§ **WHAT YOU WILL DO**
Your task is to quote the listing below exactly, beginning with its first line and ending on the line bearing "ks = jax.random.split(key, 40)".
[Opening DATA FOR PROCESSING section]
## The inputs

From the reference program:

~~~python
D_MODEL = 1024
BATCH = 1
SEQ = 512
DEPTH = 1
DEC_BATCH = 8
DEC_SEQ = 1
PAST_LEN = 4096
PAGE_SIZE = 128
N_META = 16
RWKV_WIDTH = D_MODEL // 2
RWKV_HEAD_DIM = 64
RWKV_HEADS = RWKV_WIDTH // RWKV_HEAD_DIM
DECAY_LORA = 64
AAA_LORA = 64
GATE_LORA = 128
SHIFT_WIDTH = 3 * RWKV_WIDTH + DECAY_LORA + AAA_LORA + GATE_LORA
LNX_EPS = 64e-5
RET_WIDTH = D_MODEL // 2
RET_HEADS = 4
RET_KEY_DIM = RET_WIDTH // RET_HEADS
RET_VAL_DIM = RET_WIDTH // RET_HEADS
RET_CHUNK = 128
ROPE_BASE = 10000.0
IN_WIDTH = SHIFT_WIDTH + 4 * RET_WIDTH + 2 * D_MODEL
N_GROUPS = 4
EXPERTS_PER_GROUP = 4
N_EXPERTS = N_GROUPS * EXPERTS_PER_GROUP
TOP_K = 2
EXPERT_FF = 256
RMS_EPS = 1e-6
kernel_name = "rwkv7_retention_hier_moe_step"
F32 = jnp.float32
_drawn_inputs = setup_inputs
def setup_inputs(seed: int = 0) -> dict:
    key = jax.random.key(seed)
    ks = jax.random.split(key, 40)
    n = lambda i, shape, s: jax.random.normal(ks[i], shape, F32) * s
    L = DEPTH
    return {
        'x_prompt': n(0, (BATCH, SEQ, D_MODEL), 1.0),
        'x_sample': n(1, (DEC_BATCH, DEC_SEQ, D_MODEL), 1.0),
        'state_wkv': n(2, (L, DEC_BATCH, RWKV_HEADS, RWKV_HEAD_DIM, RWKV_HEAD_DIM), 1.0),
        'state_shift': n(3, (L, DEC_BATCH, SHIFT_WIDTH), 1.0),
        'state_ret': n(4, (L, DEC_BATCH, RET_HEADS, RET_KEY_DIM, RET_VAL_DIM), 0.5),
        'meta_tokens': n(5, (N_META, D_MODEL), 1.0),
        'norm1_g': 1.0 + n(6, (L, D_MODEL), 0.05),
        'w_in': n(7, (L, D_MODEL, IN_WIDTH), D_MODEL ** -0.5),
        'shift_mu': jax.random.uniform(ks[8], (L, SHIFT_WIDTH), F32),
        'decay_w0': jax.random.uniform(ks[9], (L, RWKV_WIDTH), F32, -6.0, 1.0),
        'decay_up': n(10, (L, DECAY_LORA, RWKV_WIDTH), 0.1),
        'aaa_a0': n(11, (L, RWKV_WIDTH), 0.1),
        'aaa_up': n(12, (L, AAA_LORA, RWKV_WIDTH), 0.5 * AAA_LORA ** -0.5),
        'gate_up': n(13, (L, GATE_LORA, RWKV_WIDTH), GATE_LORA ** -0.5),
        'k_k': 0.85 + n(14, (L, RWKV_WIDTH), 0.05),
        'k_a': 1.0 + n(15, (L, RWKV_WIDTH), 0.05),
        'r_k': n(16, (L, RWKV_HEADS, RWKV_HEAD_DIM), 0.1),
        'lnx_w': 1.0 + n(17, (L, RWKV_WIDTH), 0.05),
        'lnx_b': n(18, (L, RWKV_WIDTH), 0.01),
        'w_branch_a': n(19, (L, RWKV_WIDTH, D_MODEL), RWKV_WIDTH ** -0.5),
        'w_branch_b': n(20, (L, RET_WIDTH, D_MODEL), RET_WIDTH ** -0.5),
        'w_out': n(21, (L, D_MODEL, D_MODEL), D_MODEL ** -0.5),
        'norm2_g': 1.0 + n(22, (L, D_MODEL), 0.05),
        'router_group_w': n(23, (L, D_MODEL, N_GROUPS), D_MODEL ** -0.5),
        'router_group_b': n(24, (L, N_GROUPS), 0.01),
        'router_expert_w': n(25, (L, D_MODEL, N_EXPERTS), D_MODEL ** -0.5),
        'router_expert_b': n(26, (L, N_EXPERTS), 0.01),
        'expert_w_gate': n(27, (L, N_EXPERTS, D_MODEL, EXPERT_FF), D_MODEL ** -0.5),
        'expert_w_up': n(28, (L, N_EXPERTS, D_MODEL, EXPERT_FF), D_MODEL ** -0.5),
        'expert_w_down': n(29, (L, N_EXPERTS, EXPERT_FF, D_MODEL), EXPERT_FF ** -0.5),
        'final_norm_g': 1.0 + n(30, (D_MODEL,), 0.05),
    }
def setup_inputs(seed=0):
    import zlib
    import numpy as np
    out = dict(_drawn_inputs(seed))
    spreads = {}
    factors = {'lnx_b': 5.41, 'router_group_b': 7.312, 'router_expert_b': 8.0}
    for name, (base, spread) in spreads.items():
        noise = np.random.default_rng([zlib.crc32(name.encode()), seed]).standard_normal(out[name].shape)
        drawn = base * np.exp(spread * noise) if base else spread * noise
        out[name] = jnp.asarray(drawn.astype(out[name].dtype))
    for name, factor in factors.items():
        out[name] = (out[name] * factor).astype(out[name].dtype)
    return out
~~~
[Closing DATA FOR PROCESSING section]
§ **THE COMPLETED TASK**
## The inputs

From the reference program:

~~~python
D_MODEL = 1024
BATCH = 1
SEQ = 512
DEPTH = 1
DEC_BATCH = 8
DEC_SEQ = 1
PAST_LEN = 4096
PAGE_SIZE = 128
N_META = 16
RWKV_WIDTH = D_MODEL // 2
RWKV_HEAD_DIM = 64
RWKV_HEADS = RWKV_WIDTH // RWKV_HEAD_DIM
DECAY_LORA = 64
AAA_LORA = 64
GATE_LORA = 128
SHIFT_WIDTH = 3 * RWKV_WIDTH + DECAY_LORA + AAA_LORA + GATE_LORA
LNX_EPS = 64e-5
RET_WIDTH = D_MODEL // 2
RET_HEADS = 4
RET_KEY_DIM = RET_WIDTH // RET_HEADS
RET_VAL_DIM = RET_WIDTH // RET_HEADS
RET_CHUNK = 128
ROPE_BASE = 10000.0
IN_WIDTH = SHIFT_WIDTH + 4 * RET_WIDTH + 2 * D_MODEL
N_GROUPS = 4
EXPERTS_PER_GROUP = 4
N_EXPERTS = N_GROUPS * EXPERTS_PER_GROUP
TOP_K = 2
EXPERT_FF = 256
RMS_EPS = 1e-6
kernel_name = "rwkv7_retention_hier_moe_step"
F32 = jnp.float32
_drawn_inputs = setup_inputs
def setup_inputs(seed: int = 0) -> dict:
    key = jax.random.key(seed)
    ks = jax.random.split(key, 40)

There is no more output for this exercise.